_Task statement_
Filter the listing below down to the lines holding the word "nblk", and copy those lines.

_Material provided_
☆ ☆ ☆ ☆
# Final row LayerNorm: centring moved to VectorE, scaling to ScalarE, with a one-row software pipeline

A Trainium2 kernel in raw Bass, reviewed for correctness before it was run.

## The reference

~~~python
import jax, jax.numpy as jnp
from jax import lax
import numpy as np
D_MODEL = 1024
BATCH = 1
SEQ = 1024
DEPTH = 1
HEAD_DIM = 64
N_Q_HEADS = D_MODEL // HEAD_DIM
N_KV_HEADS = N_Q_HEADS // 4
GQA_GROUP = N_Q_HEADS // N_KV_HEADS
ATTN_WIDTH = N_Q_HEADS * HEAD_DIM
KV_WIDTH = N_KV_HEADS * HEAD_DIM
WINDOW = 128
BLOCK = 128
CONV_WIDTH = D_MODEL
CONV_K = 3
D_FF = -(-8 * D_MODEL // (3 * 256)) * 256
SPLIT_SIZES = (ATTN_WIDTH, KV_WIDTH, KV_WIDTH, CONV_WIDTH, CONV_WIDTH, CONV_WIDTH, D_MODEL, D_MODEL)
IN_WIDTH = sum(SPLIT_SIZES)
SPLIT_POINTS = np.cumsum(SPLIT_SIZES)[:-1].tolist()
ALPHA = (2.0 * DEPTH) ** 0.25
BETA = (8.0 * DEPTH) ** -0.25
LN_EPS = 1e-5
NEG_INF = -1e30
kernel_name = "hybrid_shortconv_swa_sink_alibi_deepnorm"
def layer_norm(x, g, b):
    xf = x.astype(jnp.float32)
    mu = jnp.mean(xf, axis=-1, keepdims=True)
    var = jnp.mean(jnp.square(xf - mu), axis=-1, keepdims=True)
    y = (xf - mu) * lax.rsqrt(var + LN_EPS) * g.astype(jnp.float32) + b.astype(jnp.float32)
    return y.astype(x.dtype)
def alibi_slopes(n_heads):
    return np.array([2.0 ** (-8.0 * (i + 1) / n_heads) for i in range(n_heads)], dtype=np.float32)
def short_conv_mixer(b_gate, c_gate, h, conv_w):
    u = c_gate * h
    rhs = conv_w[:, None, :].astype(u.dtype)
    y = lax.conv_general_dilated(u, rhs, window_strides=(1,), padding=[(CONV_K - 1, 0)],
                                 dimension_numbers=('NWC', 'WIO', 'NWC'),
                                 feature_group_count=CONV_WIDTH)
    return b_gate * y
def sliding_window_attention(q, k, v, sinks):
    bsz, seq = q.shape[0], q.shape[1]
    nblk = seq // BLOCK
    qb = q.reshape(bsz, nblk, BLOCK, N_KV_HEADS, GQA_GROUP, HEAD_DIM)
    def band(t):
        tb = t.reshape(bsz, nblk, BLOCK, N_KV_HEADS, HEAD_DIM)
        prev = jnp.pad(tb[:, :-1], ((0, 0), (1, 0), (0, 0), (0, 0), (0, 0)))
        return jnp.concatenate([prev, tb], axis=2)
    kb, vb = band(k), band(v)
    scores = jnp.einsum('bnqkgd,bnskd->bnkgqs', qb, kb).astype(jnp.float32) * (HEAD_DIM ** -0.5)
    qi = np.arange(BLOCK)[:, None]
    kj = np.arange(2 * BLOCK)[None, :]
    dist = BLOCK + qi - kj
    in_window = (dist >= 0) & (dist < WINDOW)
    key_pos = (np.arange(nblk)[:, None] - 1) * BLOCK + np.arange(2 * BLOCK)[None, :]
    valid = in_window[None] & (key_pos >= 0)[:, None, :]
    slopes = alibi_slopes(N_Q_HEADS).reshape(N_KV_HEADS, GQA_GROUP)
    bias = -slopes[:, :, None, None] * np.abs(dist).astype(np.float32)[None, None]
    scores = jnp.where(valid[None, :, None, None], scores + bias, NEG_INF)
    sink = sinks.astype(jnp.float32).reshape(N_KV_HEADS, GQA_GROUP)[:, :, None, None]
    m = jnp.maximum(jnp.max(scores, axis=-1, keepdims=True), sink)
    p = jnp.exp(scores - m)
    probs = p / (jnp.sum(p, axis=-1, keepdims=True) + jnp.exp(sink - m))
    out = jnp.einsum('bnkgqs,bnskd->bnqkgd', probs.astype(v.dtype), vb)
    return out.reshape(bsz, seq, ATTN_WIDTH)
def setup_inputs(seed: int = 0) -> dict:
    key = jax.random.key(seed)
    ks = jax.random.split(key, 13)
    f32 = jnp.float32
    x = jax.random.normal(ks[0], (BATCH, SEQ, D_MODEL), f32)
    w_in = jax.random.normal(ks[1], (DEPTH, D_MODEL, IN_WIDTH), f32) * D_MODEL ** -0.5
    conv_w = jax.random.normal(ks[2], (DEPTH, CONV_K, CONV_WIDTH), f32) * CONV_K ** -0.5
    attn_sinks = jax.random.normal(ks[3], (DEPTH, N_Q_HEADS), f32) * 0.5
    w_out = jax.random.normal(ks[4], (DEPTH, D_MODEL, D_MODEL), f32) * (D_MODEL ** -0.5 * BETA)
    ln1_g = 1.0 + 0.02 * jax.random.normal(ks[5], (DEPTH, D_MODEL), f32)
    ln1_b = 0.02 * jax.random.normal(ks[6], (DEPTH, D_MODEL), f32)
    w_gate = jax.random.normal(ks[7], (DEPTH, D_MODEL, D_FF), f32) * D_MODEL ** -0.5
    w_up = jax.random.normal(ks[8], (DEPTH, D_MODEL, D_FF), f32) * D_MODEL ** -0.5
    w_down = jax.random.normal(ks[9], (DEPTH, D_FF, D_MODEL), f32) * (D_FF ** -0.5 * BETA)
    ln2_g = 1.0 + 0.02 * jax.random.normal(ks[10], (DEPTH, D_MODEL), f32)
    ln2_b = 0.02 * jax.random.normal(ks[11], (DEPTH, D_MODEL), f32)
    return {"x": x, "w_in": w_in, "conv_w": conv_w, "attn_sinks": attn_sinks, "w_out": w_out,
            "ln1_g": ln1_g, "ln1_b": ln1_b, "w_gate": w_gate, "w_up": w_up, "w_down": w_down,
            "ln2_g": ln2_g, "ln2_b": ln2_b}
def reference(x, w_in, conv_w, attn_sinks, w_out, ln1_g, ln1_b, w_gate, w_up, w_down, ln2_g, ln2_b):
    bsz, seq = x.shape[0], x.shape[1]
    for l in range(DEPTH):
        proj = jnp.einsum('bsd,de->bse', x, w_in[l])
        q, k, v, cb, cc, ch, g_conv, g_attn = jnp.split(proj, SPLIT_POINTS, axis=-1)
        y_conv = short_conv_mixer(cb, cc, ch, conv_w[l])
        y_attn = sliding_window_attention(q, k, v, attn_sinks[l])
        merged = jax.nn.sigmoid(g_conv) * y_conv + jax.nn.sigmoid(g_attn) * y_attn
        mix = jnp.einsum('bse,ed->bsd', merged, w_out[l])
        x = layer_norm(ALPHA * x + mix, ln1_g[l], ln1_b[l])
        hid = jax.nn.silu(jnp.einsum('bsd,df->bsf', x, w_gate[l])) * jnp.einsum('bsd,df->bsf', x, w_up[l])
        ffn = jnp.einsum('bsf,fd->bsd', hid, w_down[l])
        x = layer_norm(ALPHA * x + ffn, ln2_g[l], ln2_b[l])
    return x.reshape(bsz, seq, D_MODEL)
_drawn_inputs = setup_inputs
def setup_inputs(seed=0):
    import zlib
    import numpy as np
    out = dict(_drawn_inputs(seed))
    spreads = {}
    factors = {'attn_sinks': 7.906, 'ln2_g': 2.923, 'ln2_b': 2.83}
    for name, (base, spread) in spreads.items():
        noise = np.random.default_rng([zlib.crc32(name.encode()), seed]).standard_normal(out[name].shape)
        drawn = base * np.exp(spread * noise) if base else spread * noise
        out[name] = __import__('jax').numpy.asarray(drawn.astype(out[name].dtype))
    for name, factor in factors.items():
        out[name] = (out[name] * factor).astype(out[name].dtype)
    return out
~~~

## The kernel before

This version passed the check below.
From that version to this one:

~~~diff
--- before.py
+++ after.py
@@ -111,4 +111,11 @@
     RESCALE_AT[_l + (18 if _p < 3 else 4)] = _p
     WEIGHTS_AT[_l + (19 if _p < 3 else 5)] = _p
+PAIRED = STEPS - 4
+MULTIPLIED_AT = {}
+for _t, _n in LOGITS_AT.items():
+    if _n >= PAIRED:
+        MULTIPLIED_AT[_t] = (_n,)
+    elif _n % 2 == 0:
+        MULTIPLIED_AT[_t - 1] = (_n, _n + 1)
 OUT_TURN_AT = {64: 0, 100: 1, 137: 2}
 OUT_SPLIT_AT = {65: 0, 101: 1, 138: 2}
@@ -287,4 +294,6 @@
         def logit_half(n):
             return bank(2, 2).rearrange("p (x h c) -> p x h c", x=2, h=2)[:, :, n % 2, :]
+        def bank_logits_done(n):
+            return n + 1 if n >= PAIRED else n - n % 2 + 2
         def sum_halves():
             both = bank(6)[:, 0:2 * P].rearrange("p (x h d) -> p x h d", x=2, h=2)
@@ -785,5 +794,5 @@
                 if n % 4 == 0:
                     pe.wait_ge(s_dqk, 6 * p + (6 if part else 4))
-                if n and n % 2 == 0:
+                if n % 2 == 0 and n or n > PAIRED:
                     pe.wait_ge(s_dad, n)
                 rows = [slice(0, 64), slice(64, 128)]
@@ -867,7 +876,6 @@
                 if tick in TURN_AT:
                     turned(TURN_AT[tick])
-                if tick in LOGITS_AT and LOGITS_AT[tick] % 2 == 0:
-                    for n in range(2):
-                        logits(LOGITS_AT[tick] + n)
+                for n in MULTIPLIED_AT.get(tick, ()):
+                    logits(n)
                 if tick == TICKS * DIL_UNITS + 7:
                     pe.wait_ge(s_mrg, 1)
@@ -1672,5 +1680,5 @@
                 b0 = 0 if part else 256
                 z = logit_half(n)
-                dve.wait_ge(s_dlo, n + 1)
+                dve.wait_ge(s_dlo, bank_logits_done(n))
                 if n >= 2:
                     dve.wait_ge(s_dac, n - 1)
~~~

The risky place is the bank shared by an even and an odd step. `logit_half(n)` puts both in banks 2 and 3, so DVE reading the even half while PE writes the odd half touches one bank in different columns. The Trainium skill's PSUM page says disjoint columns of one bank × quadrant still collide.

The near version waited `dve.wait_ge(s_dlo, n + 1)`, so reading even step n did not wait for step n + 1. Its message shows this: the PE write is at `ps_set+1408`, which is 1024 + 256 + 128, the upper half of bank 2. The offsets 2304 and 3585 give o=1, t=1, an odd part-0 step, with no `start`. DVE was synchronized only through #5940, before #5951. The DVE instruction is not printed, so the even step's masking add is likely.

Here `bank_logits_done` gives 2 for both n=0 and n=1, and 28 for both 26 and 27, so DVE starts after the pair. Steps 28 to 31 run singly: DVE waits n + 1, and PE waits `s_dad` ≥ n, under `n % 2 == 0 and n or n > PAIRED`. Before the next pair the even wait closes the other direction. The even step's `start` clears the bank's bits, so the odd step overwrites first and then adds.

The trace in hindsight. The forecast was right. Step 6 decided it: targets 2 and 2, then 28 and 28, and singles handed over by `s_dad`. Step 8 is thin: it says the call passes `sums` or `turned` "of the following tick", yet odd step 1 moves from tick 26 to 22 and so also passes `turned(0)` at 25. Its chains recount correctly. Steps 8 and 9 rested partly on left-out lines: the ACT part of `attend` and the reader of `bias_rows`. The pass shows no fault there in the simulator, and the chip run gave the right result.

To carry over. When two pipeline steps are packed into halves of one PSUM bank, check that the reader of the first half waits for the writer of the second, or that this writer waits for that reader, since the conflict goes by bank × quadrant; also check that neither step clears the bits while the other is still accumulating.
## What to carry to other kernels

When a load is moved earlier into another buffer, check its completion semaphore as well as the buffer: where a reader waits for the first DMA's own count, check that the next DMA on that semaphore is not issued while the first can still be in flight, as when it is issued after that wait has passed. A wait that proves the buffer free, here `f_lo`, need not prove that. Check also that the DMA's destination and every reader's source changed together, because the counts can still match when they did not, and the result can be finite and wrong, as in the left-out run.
☆ ☆ ☆ ☆
_Your response_
    nblk = seq // BLOCK
    qb = q.reshape(bsz, nblk, BLOCK, N_KV_HEADS, GQA_GROUP, HEAD_DIM)
        tb = t.reshape(bsz, nblk, BLOCK, N_KV_HEADS, HEAD_DIM)
    key_pos = (np.arange(nblk)[:, None] - 1) * BLOCK + np.arange(2 * BLOCK)[None, :]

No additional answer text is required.